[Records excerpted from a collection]

▼

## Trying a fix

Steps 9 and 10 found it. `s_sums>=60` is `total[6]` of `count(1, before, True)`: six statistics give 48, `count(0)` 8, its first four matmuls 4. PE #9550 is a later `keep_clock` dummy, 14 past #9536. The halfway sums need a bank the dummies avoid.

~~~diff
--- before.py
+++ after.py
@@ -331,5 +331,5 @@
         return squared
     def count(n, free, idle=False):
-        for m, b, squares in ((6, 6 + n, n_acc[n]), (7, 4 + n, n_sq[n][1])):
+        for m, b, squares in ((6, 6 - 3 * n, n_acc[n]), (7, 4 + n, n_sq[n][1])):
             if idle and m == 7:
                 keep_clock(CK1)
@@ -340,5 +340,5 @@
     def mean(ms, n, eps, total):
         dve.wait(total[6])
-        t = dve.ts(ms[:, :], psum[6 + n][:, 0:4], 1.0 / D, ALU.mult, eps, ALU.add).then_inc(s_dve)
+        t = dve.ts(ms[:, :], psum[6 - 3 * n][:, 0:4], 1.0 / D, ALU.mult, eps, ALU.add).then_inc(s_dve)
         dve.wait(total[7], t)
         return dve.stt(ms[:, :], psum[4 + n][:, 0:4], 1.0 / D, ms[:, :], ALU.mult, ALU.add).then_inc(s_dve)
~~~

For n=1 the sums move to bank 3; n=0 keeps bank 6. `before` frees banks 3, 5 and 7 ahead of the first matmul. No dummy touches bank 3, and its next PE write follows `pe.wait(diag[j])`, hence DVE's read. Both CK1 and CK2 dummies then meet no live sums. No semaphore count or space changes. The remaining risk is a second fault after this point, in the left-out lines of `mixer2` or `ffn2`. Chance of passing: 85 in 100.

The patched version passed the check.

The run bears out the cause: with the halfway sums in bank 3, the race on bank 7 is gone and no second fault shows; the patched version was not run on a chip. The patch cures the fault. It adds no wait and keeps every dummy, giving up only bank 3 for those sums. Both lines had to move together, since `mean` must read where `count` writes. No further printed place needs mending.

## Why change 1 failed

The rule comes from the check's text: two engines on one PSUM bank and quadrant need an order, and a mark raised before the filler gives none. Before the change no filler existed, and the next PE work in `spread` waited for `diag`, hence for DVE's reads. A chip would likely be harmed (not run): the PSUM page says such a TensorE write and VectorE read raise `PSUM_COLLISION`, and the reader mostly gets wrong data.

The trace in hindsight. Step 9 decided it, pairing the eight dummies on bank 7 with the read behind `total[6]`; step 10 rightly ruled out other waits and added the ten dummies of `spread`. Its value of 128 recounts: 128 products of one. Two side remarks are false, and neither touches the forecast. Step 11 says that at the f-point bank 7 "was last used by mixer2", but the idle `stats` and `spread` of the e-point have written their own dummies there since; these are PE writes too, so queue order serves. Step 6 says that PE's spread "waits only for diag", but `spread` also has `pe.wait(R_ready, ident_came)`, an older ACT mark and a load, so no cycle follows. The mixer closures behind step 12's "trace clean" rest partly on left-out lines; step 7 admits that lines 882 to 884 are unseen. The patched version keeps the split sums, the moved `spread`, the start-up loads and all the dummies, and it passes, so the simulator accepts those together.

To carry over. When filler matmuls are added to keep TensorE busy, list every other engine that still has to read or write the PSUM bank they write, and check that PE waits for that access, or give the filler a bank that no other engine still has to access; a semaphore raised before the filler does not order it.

▲

:: Requirement ::
Search the entries for the string "mean" and copy each line where it occurs.

:: Exercise answer ::
     def mean(ms, n, eps, total):
The run bears out the cause: with the halfway sums in bank 3, the race on bank 7 is gone and no second fault shows; the patched version was not run on a chip. The patch cures the fault. It adds no wait and keeps every dummy, giving up only bank 3 for those sums. Both lines had to move together, since `mean` must read where `count` writes. No further printed place needs mending.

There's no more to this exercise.